(Records excerpted from a collection)
──────────

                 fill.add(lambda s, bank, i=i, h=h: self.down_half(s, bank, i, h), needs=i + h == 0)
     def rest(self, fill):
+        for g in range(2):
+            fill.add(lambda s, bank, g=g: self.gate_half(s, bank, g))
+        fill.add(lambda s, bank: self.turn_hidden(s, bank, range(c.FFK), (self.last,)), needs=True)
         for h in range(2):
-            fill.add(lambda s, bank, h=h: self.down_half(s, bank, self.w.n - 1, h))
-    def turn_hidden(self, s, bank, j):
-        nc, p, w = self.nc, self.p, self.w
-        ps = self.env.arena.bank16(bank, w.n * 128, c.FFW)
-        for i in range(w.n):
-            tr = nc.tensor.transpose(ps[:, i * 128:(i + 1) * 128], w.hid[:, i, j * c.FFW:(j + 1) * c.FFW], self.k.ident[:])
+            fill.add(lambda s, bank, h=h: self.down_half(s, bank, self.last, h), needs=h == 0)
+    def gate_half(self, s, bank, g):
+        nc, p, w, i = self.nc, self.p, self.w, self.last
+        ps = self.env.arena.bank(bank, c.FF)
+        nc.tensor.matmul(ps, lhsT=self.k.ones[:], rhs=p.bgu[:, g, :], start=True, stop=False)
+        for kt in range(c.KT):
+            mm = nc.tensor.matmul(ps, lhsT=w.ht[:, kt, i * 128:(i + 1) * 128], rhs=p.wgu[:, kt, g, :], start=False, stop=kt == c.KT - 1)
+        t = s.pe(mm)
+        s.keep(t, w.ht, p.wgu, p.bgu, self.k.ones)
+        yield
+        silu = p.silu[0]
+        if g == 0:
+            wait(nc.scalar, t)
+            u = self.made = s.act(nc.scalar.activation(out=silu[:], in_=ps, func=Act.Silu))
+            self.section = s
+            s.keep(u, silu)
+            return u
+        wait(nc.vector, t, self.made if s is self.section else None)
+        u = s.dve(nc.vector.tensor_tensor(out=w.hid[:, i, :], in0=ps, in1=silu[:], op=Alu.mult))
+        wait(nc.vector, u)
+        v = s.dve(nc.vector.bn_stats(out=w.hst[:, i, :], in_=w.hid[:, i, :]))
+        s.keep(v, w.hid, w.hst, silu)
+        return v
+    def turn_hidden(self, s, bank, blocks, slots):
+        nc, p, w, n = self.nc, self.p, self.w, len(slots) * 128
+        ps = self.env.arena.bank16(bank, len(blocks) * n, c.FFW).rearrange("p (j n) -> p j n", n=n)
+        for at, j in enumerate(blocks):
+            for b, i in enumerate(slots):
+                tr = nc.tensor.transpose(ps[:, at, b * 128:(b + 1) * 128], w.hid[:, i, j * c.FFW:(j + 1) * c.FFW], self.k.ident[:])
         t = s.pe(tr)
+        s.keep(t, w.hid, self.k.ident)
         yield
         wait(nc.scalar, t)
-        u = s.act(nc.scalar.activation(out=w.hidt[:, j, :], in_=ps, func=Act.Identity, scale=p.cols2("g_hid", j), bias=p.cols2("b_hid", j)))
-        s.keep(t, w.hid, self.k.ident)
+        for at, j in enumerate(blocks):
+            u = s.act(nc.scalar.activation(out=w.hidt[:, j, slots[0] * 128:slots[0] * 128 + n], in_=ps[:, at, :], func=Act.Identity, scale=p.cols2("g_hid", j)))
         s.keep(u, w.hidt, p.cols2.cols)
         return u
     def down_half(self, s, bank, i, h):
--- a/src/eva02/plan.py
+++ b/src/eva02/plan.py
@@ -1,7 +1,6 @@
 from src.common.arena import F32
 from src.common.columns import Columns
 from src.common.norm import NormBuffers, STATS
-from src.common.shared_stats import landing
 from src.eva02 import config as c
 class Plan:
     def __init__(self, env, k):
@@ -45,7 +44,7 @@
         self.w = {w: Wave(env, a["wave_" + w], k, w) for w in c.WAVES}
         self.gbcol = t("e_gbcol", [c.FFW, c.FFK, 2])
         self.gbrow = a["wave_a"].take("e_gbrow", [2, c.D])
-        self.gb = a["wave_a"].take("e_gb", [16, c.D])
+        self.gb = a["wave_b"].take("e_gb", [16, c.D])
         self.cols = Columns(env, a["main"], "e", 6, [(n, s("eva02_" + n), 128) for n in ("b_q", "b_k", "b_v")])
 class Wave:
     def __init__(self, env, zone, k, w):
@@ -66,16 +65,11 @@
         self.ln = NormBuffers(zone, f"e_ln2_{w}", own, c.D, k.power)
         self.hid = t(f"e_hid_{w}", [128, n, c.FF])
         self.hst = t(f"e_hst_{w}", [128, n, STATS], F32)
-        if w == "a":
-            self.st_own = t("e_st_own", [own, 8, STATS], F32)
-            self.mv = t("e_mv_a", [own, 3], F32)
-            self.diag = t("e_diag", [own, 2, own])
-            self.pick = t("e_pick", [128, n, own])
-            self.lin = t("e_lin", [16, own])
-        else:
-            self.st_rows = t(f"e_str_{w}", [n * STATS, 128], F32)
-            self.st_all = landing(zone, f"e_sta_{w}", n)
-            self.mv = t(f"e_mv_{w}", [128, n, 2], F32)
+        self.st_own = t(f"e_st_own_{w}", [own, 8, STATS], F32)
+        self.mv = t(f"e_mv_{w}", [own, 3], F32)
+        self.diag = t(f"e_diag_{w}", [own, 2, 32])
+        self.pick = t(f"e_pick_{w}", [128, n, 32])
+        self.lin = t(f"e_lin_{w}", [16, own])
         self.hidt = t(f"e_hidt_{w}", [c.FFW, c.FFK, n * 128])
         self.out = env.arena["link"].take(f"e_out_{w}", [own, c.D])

──────────

Return all of the lines above exactly, with none omitted.

                 fill.add(lambda s, bank, i=i, h=h: self.down_half(s, bank, i, h), needs=i + h == 0)
     def rest(self, fill):
+        for g in range(2):
+            fill.add(lambda s, bank, g=g: self.gate_half(s, bank, g))
+        fill.add(lambda s, bank: self.turn_hidden(s, bank, range(c.FFK), (self.last,)), needs=True)
         for h in range(2):
-            fill.add(lambda s, bank, h=h: self.down_half(s, bank, self.w.n - 1, h))
-    def turn_hidden(self, s, bank, j):
-        nc, p, w = self.nc, self.p, self.w
-        ps = self.env.arena.bank16(bank, w.n * 128, c.FFW)
-        for i in range(w.n):
-            tr = nc.tensor.transpose(ps[:, i * 128:(i + 1) * 128], w.hid[:, i, j * c.FFW:(j + 1) * c.FFW], self.k.ident[:])
+            fill.add(lambda s, bank, h=h: self.down_half(s, bank, self.last, h), needs=h == 0)
+    def gate_half(self, s, bank, g):
+        nc, p, w, i = self.nc, self.p, self.w, self.last
+        ps = self.env.arena.bank(bank, c.FF)
+        nc.tensor.matmul(ps, lhsT=self.k.ones[:], rhs=p.bgu[:, g, :], start=True, stop=False)
+        for kt in range(c.KT):
+            mm = nc.tensor.matmul(ps, lhsT=w.ht[:, kt, i * 128:(i + 1) * 128], rhs=p.wgu[:, kt, g, :], start=False, stop=kt == c.KT - 1)
+        t = s.pe(mm)
+        s.keep(t, w.ht, p.wgu, p.bgu, self.k.ones)
+        yield
+        silu = p.silu[0]
+        if g == 0:
+            wait(nc.scalar, t)
+            u = self.made = s.act(nc.scalar.activation(out=silu[:], in_=ps, func=Act.Silu))
+            self.section = s
+            s.keep(u, silu)
+            return u
+        wait(nc.vector, t, self.made if s is self.section else None)
+        u = s.dve(nc.vector.tensor_tensor(out=w.hid[:, i, :], in0=ps, in1=silu[:], op=Alu.mult))
+        wait(nc.vector, u)
+        v = s.dve(nc.vector.bn_stats(out=w.hst[:, i, :], in_=w.hid[:, i, :]))
+        s.keep(v, w.hid, w.hst, silu)
+        return v
+    def turn_hidden(self, s, bank, blocks, slots):
+        nc, p, w, n = self.nc, self.p, self.w, len(slots) * 128
+        ps = self.env.arena.bank16(bank, len(blocks) * n, c.FFW).rearrange("p (j n) -> p j n", n=n)
+        for at, j in enumerate(blocks):
+            for b, i in enumerate(slots):
+                tr = nc.tensor.transpose(ps[:, at, b * 128:(b + 1) * 128], w.hid[:, i, j * c.FFW:(j + 1) * c.FFW], self.k.ident[:])
         t = s.pe(tr)
+        s.keep(t, w.hid, self.k.ident)
         yield
         wait(nc.scalar, t)
-        u = s.act(nc.scalar.activation(out=w.hidt[:, j, :], in_=ps, func=Act.Identity, scale=p.cols2("g_hid", j), bias=p.cols2("b_hid", j)))
-        s.keep(t, w.hid, self.k.ident)
+        for at, j in enumerate(blocks):
+            u = s.act(nc.scalar.activation(out=w.hidt[:, j, slots[0] * 128:slots[0] * 128 + n], in_=ps[:, at, :], func=Act.Identity, scale=p.cols2("g_hid", j)))
         s.keep(u, w.hidt, p.cols2.cols)
         return u
     def down_half(self, s, bank, i, h):
--- a/src/eva02/plan.py
+++ b/src/eva02/plan.py
@@ -1,7 +1,6 @@
 from src.common.arena import F32
 from src.common.columns import Columns
 from src.common.norm import NormBuffers, STATS
-from src.common.shared_stats import landing
 from src.eva02 import config as c
 class Plan:
     def __init__(self, env, k):
@@ -45,7 +44,7 @@
         self.w = {w: Wave(env, a["wave_" + w], k, w) for w in c.WAVES}
         self.gbcol = t("e_gbcol", [c.FFW, c.FFK, 2])
         self.gbrow = a["wave_a"].take("e_gbrow", [2, c.D])
-        self.gb = a["wave_a"].take("e_gb", [16, c.D])
+        self.gb = a["wave_b"].take("e_gb", [16, c.D])
         self.cols = Columns(env, a["main"], "e", 6, [(n, s("eva02_" + n), 128) for n in ("b_q", "b_k", "b_v")])
 class Wave:
     def __init__(self, env, zone, k, w):
@@ -66,16 +65,11 @@
         self.ln = NormBuffers(zone, f"e_ln2_{w}", own, c.D, k.power)
         self.hid = t(f"e_hid_{w}", [128, n, c.FF])
         self.hst = t(f"e_hst_{w}", [128, n, STATS], F32)
-        if w == "a":
-            self.st_own = t("e_st_own", [own, 8, STATS], F32)
-            self.mv = t("e_mv_a", [own, 3], F32)
-            self.diag = t("e_diag", [own, 2, own])
-            self.pick = t("e_pick", [128, n, own])
-            self.lin = t("e_lin", [16, own])
-        else:
-            self.st_rows = t(f"e_str_{w}", [n * STATS, 128], F32)
-            self.st_all = landing(zone, f"e_sta_{w}", n)
-            self.mv = t(f"e_mv_{w}", [128, n, 2], F32)
+        self.st_own = t(f"e_st_own_{w}", [own, 8, STATS], F32)
+        self.mv = t(f"e_mv_{w}", [own, 3], F32)
+        self.diag = t(f"e_diag_{w}", [own, 2, 32])
+        self.pick = t(f"e_pick_{w}", [128, n, 32])
+        self.lin = t(f"e_lin_{w}", [16, own])
         self.hidt = t(f"e_hidt_{w}", [c.FFW, c.FFK, n * 128])
         self.out = env.arena["link"].take(f"e_out_{w}", [own, c.D])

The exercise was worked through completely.